Task details - Please repeat, unchanged, the lines at the top of the listing below, ending with the one that has "# ... lines 155 to 157 left out".
*** Block opens ***
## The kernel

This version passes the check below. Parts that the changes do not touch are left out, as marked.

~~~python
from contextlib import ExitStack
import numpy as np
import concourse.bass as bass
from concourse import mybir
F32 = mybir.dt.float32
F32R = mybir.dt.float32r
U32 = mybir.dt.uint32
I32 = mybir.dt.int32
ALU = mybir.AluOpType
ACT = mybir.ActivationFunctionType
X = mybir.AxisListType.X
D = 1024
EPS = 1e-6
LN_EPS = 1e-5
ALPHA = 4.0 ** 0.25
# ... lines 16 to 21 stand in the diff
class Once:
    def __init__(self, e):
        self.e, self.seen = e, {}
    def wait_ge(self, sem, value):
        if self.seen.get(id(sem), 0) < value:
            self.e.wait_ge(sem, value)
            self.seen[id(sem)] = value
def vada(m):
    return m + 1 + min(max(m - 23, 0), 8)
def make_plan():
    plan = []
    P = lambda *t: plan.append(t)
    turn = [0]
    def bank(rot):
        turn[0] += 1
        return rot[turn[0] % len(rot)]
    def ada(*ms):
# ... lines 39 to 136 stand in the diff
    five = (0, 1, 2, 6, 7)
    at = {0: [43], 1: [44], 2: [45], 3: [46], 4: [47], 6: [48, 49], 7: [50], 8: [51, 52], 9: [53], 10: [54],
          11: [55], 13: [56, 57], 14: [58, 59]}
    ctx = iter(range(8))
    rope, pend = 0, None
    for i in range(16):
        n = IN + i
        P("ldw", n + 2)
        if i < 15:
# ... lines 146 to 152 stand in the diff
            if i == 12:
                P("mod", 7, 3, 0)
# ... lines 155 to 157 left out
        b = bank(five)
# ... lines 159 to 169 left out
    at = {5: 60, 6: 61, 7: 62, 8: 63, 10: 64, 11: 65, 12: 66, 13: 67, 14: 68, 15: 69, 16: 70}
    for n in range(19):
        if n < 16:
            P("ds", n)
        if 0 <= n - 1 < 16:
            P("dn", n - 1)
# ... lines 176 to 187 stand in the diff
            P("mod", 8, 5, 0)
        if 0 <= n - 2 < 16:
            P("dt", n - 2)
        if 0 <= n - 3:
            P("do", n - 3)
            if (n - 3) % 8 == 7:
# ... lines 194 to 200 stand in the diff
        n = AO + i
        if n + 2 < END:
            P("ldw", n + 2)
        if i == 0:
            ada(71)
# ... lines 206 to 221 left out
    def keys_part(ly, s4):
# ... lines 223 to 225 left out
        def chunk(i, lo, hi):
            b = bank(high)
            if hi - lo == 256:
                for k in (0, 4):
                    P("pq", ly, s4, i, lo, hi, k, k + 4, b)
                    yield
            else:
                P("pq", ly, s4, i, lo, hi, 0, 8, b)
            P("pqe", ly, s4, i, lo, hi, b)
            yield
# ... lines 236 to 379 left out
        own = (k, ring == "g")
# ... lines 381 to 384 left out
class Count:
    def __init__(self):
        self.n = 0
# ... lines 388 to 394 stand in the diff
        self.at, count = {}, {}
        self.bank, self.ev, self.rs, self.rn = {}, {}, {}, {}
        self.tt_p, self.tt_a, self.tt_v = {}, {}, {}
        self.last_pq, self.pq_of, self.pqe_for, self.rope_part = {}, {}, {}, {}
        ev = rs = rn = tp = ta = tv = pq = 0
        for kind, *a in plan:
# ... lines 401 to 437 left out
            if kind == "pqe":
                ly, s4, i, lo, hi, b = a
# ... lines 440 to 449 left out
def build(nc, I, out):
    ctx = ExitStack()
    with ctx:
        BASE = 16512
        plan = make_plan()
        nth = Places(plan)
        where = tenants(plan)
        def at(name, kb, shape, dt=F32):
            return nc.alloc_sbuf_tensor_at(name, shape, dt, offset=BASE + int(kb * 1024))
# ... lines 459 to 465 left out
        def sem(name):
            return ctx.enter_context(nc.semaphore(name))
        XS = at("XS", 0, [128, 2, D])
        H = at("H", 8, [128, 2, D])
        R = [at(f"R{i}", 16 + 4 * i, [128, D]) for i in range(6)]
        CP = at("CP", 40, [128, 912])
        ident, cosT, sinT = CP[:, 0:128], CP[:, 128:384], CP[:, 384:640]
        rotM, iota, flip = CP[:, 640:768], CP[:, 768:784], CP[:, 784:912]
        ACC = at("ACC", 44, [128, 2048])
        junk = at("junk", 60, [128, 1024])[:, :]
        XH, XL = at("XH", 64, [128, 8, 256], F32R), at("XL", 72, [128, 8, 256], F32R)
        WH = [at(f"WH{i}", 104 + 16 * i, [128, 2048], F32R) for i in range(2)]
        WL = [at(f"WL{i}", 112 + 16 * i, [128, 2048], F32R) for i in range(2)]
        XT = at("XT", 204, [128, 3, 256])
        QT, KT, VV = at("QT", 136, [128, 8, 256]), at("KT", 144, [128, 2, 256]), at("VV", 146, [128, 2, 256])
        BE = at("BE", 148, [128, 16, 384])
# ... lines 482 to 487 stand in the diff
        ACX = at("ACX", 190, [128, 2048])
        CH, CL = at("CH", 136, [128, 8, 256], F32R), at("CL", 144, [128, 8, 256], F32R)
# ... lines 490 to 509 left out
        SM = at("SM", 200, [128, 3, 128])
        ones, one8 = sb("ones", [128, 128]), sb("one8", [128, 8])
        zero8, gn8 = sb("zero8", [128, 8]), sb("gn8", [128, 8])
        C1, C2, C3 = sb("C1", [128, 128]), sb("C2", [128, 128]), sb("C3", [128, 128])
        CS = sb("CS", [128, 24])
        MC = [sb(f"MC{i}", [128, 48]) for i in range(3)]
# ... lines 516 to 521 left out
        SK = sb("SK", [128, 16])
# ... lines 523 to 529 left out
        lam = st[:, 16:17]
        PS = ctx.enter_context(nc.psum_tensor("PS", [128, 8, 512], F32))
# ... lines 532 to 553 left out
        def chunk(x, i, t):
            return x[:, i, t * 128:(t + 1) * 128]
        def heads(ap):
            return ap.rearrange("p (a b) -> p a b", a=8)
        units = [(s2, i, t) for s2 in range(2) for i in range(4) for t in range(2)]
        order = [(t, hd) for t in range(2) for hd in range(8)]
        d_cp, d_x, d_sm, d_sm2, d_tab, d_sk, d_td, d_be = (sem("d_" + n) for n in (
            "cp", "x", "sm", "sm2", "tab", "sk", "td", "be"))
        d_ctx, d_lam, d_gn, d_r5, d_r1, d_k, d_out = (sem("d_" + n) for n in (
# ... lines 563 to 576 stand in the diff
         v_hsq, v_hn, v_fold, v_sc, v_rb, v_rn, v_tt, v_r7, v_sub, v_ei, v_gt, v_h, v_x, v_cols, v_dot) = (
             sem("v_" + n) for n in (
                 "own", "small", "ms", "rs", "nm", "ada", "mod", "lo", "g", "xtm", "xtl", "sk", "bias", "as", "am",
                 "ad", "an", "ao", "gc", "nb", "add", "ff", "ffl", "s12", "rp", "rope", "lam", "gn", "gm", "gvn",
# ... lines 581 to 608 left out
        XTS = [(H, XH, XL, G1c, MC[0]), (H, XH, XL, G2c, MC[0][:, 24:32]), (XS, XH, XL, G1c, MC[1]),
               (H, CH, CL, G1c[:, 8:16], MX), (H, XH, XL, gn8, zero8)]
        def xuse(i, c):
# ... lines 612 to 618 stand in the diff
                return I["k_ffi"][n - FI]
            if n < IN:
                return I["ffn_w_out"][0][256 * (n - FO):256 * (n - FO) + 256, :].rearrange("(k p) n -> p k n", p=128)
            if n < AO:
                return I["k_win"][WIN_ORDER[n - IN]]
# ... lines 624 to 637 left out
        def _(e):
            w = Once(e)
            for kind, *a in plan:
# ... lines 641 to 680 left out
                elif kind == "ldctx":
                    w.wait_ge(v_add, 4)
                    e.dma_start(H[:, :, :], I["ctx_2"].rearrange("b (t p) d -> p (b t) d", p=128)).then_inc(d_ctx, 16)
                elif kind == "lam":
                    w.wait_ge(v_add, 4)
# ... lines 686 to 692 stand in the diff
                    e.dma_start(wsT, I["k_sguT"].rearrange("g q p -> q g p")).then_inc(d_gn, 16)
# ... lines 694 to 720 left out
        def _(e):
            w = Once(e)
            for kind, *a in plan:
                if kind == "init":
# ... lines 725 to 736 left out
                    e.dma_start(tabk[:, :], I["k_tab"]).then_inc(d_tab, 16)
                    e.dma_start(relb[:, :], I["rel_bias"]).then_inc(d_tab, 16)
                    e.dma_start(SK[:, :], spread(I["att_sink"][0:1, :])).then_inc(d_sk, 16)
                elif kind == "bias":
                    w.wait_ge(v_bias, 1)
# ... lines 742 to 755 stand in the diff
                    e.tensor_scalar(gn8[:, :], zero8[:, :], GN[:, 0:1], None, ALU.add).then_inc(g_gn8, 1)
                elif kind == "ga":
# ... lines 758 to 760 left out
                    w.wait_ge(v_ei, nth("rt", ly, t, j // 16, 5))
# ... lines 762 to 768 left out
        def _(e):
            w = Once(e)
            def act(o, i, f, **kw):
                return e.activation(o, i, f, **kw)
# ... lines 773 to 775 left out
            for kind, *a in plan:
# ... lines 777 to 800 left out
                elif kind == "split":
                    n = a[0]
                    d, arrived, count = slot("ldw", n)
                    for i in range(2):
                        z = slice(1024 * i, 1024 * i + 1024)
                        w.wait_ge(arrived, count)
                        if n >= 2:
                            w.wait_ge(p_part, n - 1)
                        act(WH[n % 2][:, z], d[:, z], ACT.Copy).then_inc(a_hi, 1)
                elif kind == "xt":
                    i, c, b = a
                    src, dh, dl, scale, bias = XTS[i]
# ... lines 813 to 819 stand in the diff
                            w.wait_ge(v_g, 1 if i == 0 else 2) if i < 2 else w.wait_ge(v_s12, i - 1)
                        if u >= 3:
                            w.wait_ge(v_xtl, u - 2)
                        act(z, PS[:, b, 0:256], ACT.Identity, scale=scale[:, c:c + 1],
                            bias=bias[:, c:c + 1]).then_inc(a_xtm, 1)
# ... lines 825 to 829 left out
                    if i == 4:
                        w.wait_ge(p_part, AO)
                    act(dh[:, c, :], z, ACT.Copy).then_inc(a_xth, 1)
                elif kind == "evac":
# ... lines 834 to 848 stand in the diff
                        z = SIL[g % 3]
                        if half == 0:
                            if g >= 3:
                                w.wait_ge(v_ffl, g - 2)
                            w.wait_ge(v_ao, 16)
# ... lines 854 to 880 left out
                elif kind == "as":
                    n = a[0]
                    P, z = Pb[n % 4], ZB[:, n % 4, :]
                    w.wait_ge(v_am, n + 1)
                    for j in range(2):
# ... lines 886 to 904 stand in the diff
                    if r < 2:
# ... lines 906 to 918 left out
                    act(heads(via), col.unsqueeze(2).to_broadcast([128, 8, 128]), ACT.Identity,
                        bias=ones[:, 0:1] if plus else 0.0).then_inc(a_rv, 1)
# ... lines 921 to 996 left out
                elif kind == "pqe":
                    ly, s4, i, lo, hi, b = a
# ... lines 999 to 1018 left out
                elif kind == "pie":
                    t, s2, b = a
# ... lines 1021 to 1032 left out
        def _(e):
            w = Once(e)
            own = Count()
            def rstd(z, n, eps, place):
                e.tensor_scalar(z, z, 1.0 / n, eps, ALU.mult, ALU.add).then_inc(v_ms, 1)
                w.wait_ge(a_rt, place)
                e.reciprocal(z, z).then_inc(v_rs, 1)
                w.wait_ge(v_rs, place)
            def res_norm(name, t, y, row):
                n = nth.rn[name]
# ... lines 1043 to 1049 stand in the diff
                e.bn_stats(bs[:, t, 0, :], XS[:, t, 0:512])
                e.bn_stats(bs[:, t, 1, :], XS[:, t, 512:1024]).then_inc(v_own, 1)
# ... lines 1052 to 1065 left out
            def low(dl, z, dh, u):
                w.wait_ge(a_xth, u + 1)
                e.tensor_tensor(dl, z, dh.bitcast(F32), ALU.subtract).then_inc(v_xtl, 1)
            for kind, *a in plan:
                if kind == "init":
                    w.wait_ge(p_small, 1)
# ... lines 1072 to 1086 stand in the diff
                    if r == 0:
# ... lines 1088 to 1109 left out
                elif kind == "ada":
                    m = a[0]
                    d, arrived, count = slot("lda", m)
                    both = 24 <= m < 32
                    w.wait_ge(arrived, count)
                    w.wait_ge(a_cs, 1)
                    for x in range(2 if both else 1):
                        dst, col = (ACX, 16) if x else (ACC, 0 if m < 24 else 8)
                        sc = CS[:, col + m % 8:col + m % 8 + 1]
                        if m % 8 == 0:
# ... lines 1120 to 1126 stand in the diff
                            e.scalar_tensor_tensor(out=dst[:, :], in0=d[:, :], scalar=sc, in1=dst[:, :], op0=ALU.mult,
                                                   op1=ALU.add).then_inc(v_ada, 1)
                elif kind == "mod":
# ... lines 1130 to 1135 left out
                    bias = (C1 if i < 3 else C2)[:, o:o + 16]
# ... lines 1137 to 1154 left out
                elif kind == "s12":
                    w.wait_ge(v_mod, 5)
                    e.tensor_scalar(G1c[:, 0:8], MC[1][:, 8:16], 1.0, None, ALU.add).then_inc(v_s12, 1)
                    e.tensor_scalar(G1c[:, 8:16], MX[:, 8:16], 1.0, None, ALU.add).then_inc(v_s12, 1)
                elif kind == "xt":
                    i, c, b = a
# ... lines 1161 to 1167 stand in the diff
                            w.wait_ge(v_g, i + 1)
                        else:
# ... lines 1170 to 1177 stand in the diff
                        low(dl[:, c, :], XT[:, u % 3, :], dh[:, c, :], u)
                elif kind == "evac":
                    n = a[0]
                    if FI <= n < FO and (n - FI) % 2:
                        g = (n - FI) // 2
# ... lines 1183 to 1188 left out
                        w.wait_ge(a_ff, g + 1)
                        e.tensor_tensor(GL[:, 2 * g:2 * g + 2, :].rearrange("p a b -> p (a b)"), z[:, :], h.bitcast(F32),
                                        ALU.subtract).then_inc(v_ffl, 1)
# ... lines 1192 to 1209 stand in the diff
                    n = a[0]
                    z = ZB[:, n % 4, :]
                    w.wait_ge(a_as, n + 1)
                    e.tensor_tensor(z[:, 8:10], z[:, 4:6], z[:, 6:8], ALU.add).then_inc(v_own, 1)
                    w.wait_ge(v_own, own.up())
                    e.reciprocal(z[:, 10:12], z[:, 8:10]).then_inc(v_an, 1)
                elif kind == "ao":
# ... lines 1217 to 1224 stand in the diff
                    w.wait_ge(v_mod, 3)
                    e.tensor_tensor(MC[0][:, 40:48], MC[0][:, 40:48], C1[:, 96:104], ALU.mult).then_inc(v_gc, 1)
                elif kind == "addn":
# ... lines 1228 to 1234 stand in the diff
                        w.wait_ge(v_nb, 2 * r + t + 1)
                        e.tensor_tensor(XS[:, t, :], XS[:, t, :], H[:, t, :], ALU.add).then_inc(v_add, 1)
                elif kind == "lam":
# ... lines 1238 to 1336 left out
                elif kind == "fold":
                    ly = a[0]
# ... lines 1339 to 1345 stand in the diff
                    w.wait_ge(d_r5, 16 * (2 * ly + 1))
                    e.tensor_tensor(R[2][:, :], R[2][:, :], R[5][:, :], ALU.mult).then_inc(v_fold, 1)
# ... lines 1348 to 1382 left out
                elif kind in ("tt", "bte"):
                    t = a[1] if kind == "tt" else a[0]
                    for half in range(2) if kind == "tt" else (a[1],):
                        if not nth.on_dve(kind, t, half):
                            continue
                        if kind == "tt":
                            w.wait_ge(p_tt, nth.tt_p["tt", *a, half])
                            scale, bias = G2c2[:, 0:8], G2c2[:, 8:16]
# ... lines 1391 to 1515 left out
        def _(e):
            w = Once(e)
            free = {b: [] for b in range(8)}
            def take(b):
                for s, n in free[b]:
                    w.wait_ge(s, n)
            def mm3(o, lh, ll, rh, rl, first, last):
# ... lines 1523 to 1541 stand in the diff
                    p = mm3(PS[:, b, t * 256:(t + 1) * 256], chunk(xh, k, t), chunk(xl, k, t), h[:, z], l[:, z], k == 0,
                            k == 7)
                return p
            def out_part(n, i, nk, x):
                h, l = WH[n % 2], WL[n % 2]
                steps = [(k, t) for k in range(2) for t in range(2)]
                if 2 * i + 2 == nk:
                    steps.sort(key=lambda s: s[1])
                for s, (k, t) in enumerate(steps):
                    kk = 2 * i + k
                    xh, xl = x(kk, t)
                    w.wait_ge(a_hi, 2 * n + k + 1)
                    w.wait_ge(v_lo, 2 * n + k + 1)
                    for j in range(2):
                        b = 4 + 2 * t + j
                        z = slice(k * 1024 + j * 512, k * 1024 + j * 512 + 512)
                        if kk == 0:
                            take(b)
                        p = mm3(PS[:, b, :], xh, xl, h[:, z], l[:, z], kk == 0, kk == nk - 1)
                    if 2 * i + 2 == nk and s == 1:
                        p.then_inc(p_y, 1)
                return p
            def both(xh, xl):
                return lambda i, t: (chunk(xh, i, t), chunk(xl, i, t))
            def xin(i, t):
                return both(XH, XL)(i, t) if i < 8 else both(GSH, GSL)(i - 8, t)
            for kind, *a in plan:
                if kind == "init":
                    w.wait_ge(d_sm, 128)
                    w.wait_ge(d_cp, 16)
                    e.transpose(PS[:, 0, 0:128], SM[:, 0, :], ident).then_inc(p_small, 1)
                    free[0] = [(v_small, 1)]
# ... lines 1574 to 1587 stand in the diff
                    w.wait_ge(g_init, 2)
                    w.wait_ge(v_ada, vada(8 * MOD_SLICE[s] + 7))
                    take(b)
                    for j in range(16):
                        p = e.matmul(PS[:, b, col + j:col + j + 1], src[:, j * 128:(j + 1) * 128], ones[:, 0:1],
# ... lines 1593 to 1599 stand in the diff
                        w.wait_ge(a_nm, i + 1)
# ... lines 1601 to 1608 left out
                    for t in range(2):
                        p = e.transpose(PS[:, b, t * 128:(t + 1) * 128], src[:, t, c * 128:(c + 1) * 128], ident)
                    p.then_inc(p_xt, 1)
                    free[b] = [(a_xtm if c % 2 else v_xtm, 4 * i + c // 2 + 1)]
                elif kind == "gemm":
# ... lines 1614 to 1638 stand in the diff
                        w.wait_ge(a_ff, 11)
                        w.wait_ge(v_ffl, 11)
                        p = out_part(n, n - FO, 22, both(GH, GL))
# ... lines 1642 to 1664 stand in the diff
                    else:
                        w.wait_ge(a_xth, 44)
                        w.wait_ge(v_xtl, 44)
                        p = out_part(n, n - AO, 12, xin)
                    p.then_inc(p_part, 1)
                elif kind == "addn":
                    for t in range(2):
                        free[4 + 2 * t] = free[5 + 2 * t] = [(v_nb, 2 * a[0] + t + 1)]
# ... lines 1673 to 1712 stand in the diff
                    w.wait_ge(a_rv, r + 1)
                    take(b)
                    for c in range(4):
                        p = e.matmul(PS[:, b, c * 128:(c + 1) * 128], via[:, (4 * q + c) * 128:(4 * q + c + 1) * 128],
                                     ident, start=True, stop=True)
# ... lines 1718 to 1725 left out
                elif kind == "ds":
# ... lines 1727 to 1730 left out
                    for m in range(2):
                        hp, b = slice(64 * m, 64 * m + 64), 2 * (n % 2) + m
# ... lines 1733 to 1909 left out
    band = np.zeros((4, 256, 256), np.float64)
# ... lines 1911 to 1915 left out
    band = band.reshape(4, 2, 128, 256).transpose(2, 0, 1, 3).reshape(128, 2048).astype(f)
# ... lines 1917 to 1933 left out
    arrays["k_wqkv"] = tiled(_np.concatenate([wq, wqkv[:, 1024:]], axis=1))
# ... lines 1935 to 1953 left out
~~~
*** Block closes ***
Your response -
## The kernel

This version passes the check below. Parts that the changes do not touch are left out, as marked.

~~~python
from contextlib import ExitStack
import numpy as np
import concourse.bass as bass
from concourse import mybir
F32 = mybir.dt.float32
F32R = mybir.dt.float32r
U32 = mybir.dt.uint32
I32 = mybir.dt.int32
ALU = mybir.AluOpType
ACT = mybir.ActivationFunctionType
X = mybir.AxisListType.X
D = 1024
EPS = 1e-6
LN_EPS = 1e-5
ALPHA = 4.0 ** 0.25
# ... lines 16 to 21 stand in the diff
class Once:
    def __init__(self, e):
        self.e, self.seen = e, {}
    def wait_ge(self, sem, value):
        if self.seen.get(id(sem), 0) < value:
            self.e.wait_ge(sem, value)
            self.seen[id(sem)] = value
def vada(m):
    return m + 1 + min(max(m - 23, 0), 8)
def make_plan():
    plan = []
    P = lambda *t: plan.append(t)
    turn = [0]
    def bank(rot):
        turn[0] += 1
        return rot[turn[0] % len(rot)]
    def ada(*ms):
# ... lines 39 to 136 stand in the diff
    five = (0, 1, 2, 6, 7)
    at = {0: [43], 1: [44], 2: [45], 3: [46], 4: [47], 6: [48, 49], 7: [50], 8: [51, 52], 9: [53], 10: [54],
          11: [55], 13: [56, 57], 14: [58, 59]}
    ctx = iter(range(8))
    rope, pend = 0, None
    for i in range(16):
        n = IN + i
        P("ldw", n + 2)
        if i < 15:
# ... lines 146 to 152 stand in the diff
            if i == 12:
                P("mod", 7, 3, 0)
# ... lines 155 to 157 left out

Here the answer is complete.